→ **Data excerpts**:
------------------------------------------------
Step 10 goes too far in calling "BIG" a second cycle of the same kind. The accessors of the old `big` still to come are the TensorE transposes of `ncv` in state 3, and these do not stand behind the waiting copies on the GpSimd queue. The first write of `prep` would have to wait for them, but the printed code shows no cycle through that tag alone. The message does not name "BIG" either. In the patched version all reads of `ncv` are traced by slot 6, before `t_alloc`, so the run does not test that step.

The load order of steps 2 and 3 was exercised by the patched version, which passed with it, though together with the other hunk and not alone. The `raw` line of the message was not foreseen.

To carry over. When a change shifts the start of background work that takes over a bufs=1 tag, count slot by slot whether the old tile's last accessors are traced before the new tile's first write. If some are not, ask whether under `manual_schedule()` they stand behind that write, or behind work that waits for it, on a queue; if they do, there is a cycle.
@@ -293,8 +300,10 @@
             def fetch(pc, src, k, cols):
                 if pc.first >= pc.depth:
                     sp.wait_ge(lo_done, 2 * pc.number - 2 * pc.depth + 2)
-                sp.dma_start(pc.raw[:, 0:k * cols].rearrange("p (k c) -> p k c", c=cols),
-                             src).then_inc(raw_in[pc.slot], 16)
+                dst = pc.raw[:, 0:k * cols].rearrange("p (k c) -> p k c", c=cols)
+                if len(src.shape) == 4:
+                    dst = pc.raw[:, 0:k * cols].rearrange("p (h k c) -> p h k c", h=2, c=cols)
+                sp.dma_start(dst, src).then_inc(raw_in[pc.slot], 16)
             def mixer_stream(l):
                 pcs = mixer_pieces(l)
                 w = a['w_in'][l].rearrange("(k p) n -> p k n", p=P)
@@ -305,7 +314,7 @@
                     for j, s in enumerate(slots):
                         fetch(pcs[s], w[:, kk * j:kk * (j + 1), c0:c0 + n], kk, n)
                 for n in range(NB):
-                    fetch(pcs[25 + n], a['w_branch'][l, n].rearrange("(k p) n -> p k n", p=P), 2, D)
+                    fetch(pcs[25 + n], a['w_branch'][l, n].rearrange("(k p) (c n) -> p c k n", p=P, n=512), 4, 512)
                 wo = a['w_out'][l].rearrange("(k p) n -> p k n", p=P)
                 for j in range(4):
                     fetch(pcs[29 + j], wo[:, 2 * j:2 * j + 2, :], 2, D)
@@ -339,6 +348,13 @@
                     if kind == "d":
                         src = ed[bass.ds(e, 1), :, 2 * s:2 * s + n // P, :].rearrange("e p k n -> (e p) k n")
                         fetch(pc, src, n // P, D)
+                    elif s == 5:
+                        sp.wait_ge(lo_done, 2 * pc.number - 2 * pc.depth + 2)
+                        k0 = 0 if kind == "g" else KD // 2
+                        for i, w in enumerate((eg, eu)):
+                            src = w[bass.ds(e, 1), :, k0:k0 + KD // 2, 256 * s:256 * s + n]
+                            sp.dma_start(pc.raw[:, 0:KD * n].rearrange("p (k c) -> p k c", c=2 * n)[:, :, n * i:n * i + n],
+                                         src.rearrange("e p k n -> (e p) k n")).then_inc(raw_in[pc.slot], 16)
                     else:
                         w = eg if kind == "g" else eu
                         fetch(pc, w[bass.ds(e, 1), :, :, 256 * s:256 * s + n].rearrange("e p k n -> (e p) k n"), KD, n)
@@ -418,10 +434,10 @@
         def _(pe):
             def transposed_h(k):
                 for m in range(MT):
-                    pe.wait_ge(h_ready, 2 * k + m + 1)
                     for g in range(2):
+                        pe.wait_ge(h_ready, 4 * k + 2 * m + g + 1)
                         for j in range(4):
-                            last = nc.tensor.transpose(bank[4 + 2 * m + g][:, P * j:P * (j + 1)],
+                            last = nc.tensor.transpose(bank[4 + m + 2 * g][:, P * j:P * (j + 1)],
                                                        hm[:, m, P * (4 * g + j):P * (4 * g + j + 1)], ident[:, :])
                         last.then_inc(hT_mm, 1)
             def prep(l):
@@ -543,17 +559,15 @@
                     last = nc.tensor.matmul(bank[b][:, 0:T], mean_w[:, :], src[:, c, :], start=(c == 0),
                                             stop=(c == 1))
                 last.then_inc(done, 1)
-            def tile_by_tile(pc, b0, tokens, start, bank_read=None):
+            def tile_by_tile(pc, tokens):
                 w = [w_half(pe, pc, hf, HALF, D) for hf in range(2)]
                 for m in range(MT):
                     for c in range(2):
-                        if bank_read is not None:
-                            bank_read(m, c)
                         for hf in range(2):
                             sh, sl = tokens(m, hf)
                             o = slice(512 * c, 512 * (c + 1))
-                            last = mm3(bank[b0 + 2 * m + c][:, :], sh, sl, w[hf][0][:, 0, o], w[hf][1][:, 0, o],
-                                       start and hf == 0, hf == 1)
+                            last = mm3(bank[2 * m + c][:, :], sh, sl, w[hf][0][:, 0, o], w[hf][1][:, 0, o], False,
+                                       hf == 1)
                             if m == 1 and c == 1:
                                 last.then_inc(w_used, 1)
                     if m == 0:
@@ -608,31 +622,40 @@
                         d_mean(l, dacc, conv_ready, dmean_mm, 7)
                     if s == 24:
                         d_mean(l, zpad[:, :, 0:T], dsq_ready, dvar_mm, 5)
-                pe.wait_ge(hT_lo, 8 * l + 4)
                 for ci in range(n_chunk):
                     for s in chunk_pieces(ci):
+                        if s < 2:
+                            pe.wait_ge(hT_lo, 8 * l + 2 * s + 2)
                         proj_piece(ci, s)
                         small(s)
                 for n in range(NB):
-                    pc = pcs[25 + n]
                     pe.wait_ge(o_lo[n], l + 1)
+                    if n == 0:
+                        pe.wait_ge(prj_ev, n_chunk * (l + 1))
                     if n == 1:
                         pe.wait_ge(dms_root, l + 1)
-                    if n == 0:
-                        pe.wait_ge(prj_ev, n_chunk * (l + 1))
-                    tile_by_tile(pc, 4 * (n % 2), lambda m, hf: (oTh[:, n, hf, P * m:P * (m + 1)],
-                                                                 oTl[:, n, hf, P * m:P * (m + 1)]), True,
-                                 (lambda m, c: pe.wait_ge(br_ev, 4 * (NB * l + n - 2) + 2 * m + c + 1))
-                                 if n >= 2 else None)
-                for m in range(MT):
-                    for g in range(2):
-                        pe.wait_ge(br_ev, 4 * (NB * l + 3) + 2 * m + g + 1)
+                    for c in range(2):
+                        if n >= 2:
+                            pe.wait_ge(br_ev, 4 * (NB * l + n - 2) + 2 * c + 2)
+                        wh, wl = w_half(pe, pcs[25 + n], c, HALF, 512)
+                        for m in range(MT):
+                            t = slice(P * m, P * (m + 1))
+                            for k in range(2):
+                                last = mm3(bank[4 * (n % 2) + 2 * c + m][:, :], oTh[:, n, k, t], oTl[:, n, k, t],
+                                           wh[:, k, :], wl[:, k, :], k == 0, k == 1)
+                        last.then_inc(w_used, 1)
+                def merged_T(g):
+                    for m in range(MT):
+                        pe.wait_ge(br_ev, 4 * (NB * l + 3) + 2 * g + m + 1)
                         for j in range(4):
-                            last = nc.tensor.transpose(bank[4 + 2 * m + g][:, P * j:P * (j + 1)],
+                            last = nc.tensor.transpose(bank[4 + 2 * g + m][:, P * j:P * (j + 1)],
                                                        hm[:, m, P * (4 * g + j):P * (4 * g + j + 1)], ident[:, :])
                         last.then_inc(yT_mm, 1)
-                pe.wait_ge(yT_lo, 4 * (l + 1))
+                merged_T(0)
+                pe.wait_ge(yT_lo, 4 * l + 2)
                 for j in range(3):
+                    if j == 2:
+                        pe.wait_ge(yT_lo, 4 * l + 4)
------------------------------------------------
→ **WHAT TO WORK ON**: For the word "else", show every line of the entries that holds it.

→ **EXERCISE RESULT**:
+                        k0 = 0 if kind == "g" else KD // 2
                     else:
                         w = eg if kind == "g" else eu
-                                 if n >= 2 else None)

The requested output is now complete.